_PROBLEM_
Would you return, word for word, the lines of the data below from the line with "its new place" through the line with "on them. Closed.", and no others?
━━━ EXTRACTED MATERIAL
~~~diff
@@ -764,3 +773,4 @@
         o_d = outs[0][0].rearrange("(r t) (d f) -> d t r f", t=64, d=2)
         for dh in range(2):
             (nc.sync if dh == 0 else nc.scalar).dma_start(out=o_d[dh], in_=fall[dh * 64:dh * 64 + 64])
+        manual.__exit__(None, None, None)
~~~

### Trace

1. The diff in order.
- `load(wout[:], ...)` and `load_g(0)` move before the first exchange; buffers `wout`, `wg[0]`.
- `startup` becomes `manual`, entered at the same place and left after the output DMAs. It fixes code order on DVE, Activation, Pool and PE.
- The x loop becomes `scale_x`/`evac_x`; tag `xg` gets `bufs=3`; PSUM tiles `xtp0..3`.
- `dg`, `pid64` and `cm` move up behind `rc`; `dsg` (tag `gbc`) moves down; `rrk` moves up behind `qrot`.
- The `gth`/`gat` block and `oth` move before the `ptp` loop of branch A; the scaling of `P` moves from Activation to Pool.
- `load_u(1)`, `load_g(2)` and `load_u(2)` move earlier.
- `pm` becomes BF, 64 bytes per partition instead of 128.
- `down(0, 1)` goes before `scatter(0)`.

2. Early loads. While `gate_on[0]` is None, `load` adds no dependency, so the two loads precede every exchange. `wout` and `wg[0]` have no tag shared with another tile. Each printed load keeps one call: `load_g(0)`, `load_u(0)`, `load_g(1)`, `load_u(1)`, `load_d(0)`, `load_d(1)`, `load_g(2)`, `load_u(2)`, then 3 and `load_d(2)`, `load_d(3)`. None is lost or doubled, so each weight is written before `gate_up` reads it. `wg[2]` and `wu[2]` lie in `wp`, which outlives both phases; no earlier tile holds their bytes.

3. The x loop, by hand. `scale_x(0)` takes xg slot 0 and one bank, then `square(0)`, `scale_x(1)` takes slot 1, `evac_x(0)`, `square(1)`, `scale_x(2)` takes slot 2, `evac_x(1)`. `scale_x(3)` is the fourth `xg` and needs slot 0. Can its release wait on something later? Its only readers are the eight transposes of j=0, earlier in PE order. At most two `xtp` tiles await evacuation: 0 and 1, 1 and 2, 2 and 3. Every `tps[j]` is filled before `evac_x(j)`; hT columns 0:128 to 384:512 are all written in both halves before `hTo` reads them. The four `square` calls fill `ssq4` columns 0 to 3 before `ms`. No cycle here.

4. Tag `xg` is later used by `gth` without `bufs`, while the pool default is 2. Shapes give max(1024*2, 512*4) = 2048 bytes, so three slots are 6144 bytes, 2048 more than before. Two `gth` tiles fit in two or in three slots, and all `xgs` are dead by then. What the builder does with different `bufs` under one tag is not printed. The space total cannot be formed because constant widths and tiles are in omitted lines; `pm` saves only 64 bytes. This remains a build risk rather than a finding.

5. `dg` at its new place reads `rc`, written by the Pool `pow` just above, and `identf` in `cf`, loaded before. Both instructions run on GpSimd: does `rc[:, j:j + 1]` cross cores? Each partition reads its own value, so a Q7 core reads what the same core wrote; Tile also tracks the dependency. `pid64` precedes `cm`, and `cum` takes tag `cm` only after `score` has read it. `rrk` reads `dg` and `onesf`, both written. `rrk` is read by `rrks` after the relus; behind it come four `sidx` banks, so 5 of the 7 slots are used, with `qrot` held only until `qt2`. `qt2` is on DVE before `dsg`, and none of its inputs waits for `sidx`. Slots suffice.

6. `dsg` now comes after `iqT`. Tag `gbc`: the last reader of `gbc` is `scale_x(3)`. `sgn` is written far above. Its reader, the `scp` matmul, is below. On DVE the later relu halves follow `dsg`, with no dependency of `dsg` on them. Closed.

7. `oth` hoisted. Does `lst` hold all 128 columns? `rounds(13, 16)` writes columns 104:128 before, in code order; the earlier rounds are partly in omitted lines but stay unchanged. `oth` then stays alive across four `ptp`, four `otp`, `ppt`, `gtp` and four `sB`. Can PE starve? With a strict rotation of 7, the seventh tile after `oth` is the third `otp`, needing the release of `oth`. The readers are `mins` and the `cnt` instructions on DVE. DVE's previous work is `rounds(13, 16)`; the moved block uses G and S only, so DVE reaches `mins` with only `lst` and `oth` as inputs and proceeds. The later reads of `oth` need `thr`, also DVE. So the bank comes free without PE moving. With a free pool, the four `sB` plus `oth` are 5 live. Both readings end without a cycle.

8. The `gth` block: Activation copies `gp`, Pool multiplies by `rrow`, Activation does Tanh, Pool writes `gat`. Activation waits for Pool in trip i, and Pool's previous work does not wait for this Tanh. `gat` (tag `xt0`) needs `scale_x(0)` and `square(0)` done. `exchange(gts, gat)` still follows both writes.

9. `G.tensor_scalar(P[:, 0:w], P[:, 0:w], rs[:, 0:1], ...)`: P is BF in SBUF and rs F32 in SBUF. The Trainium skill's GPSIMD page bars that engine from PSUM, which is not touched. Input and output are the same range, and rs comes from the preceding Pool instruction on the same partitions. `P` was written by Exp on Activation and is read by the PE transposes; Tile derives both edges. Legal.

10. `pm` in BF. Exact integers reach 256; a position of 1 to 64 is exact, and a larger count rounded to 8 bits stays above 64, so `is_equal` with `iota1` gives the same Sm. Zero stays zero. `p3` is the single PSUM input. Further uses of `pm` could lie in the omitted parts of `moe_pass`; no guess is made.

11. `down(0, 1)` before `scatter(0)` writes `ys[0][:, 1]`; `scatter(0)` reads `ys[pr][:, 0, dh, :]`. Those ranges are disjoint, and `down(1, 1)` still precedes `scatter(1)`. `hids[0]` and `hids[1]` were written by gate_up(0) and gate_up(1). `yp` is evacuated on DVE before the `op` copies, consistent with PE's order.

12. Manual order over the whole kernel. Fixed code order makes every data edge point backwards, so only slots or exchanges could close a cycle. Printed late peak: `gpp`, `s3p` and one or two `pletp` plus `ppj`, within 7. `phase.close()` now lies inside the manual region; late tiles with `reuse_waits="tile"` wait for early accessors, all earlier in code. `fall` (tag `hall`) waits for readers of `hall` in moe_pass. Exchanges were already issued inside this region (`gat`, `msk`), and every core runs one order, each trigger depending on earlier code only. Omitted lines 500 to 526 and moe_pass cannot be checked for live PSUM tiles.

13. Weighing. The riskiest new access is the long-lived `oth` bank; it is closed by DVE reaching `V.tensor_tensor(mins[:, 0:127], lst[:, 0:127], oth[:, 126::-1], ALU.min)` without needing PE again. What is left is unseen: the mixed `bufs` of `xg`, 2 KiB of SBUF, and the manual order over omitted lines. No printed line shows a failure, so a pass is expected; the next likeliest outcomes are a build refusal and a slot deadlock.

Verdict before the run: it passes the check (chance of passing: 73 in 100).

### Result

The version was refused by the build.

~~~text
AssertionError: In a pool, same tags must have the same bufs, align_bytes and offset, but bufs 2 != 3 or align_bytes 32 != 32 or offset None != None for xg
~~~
━━━━━━
━━━ EXTRACTED MATERIAL
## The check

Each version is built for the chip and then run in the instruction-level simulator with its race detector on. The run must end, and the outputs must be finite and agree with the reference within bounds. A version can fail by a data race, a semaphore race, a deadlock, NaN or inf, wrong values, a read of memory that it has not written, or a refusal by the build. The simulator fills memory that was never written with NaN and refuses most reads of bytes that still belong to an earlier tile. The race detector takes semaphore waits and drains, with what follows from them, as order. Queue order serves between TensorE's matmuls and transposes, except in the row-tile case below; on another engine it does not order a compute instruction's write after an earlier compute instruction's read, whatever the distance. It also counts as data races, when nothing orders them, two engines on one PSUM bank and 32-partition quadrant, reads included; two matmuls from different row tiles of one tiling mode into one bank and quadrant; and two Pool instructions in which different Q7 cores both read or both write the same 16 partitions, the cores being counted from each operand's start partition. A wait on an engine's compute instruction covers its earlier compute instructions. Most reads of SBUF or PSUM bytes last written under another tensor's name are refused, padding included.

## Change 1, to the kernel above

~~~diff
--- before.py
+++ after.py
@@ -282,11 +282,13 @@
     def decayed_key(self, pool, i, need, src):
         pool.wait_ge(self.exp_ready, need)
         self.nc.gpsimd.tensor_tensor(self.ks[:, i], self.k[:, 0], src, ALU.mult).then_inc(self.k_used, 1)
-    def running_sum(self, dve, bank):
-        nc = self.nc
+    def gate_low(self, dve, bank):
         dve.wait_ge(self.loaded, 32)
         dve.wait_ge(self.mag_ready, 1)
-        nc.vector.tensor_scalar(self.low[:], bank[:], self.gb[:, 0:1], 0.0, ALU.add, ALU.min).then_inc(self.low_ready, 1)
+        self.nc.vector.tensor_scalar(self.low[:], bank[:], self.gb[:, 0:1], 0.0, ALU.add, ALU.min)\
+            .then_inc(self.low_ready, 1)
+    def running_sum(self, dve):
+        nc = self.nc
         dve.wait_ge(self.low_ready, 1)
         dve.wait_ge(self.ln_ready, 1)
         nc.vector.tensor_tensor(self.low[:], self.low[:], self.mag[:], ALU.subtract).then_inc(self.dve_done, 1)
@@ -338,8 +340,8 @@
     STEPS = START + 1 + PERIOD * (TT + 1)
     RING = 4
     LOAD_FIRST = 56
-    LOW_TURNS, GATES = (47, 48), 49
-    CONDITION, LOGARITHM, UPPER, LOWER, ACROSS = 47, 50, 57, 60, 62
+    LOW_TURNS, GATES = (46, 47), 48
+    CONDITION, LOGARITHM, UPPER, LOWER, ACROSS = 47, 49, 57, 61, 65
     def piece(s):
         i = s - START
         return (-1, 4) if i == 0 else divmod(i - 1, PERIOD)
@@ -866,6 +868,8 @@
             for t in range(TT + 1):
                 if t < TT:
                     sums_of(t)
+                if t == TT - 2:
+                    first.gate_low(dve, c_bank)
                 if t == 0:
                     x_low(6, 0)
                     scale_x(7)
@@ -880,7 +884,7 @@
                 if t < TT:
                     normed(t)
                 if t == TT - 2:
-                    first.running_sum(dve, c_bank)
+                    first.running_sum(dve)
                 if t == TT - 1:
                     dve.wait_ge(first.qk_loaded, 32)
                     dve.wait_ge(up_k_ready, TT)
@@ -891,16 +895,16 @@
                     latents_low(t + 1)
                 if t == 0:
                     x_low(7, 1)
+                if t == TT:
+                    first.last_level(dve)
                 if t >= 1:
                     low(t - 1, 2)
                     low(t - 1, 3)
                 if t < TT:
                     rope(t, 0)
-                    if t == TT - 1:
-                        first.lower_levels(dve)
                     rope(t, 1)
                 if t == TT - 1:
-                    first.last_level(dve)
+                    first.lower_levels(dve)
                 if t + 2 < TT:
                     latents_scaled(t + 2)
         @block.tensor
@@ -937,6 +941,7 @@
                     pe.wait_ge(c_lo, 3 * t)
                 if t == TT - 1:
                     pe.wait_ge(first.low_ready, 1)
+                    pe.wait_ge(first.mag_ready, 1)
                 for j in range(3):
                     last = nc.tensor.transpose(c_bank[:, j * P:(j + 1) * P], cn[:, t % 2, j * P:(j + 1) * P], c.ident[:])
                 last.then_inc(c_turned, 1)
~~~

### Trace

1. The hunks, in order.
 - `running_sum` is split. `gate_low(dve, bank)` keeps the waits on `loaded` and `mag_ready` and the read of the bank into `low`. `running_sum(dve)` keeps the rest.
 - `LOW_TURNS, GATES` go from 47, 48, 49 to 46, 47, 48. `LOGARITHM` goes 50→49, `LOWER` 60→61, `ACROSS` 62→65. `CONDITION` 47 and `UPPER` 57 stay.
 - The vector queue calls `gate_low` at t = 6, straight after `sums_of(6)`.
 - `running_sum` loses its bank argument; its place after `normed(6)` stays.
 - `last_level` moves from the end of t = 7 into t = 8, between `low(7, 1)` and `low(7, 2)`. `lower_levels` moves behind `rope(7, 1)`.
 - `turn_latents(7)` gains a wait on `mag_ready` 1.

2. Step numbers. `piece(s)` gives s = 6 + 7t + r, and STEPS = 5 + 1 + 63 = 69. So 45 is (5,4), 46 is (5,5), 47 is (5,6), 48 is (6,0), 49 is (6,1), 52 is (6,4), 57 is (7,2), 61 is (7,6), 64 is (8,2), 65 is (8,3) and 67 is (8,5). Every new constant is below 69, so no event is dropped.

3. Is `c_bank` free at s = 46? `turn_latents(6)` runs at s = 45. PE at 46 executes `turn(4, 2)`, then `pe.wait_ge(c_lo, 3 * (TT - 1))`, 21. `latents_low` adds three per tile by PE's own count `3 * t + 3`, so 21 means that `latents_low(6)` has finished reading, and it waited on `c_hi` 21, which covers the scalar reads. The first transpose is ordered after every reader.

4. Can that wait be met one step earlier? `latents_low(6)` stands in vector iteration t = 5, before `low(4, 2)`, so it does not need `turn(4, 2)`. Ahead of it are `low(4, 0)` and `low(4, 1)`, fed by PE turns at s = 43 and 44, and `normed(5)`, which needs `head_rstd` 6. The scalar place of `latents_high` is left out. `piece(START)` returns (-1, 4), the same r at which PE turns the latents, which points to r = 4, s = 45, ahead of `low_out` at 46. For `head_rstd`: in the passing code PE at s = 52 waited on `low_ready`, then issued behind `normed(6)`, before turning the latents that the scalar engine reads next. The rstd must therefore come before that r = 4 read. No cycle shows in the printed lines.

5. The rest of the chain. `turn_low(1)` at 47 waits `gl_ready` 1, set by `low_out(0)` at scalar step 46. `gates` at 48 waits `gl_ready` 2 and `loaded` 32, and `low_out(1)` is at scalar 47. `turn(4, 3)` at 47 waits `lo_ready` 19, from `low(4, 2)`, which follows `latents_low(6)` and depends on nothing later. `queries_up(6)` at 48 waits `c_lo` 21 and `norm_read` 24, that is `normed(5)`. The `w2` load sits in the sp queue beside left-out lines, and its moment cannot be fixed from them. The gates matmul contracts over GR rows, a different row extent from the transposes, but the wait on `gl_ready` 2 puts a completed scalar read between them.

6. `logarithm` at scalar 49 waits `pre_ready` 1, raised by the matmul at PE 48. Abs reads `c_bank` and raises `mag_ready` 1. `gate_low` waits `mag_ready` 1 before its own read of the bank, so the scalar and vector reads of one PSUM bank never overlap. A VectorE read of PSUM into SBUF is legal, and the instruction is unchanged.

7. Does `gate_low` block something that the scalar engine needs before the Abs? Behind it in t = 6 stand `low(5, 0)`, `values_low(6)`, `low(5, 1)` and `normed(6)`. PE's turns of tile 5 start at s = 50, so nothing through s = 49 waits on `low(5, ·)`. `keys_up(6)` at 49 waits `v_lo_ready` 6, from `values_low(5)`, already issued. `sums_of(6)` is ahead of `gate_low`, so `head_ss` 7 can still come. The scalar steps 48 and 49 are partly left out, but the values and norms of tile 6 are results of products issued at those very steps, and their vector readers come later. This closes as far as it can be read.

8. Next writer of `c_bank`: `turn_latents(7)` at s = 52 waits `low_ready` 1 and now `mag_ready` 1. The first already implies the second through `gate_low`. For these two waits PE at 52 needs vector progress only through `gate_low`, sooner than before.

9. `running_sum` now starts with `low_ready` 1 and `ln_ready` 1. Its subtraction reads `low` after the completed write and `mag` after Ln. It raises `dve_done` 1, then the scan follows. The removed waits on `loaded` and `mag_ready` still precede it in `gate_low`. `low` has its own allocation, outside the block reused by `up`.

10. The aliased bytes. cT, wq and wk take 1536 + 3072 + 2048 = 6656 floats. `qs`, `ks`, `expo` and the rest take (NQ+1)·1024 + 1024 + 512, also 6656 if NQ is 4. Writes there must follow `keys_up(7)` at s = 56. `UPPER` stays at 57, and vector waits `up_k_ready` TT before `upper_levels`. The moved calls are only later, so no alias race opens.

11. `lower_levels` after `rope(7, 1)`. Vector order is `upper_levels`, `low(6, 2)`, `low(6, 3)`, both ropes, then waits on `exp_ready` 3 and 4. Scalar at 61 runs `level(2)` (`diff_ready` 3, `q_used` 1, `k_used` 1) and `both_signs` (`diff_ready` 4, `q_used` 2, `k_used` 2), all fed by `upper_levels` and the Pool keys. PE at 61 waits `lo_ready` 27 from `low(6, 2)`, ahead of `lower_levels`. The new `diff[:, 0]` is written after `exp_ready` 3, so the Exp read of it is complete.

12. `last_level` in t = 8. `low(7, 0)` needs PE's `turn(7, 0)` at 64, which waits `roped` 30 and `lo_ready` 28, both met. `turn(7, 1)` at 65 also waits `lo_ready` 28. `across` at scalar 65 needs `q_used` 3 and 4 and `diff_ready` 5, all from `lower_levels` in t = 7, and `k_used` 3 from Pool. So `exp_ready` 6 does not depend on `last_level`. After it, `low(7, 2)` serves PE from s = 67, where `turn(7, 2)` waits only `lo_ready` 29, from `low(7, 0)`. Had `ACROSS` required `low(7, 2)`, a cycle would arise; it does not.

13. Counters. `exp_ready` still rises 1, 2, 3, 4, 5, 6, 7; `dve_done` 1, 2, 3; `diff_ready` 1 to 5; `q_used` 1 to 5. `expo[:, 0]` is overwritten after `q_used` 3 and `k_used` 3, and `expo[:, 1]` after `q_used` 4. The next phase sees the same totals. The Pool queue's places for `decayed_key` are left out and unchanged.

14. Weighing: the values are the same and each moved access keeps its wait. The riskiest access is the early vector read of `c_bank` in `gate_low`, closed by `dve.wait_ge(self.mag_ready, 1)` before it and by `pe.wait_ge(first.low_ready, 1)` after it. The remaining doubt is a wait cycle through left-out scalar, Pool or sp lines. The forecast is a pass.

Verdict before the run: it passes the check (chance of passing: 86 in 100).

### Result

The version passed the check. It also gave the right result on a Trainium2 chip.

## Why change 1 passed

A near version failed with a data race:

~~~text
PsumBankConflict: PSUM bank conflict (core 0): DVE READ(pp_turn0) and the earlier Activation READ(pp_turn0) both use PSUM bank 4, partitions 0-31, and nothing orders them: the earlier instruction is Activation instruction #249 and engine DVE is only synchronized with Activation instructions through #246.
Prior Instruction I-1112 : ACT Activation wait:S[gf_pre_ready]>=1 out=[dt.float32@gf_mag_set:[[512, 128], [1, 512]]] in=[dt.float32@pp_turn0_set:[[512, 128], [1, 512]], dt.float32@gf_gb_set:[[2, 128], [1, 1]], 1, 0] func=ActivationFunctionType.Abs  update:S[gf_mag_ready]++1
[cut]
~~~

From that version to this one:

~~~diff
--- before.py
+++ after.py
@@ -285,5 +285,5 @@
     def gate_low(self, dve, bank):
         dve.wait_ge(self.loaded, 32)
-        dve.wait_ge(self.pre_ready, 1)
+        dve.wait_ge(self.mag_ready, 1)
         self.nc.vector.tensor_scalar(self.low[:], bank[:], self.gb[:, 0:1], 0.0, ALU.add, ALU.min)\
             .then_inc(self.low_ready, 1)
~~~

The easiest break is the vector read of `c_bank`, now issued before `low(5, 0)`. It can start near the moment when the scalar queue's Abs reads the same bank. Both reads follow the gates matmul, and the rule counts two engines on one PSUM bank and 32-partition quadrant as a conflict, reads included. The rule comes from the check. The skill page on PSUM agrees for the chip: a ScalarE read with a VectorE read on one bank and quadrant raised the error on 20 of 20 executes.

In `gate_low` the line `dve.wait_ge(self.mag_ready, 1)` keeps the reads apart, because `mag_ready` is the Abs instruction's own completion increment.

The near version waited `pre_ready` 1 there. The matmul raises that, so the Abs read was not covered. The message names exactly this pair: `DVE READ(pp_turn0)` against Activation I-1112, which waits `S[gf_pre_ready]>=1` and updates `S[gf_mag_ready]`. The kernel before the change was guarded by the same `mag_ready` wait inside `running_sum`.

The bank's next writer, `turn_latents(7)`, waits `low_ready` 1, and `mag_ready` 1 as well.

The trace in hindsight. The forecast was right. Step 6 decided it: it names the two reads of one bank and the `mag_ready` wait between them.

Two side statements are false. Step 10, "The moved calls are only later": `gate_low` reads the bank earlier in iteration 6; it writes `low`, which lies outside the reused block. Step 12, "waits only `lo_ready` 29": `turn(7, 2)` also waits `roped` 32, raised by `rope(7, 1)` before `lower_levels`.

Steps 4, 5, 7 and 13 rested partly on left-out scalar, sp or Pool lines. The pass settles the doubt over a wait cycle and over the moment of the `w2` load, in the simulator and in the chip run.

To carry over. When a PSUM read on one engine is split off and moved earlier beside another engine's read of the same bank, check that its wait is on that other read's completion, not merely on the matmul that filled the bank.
━━━━━━
_SOLUTION TO THIS EXERCISE_
5. `dg` at its new place reads `rc`, written by the Pool `pow` just above, and `identf` in `cf`, loaded before. Both instructions run on GpSimd: does `rc[:, j:j + 1]` cross cores? Each partition reads its own value, so a Q7 core reads what the same core wrote; Tile also tracks the dependency. `pid64` precedes `cm`, and `cum` takes tag `cm` only after `score` has read it. `rrk` reads `dg` and `onesf`, both written. `rrk` is read by `rrks` after the relus; behind it come four `sidx` banks, so 5 of the 7 slots are used, with `qrot` held only until `qt2`. `qt2` is on DVE before `dsg`, and none of its inputs waits for `sidx`. Slots suffice.

6. `dsg` now comes after `iqT`. Tag `gbc`: the last reader of `gbc` is `scale_x(3)`. `sgn` is written far above. Its reader, the `scp` matmul, is below. On DVE the later relu halves follow `dsg`, with no dependency of `dsg` on them. Closed.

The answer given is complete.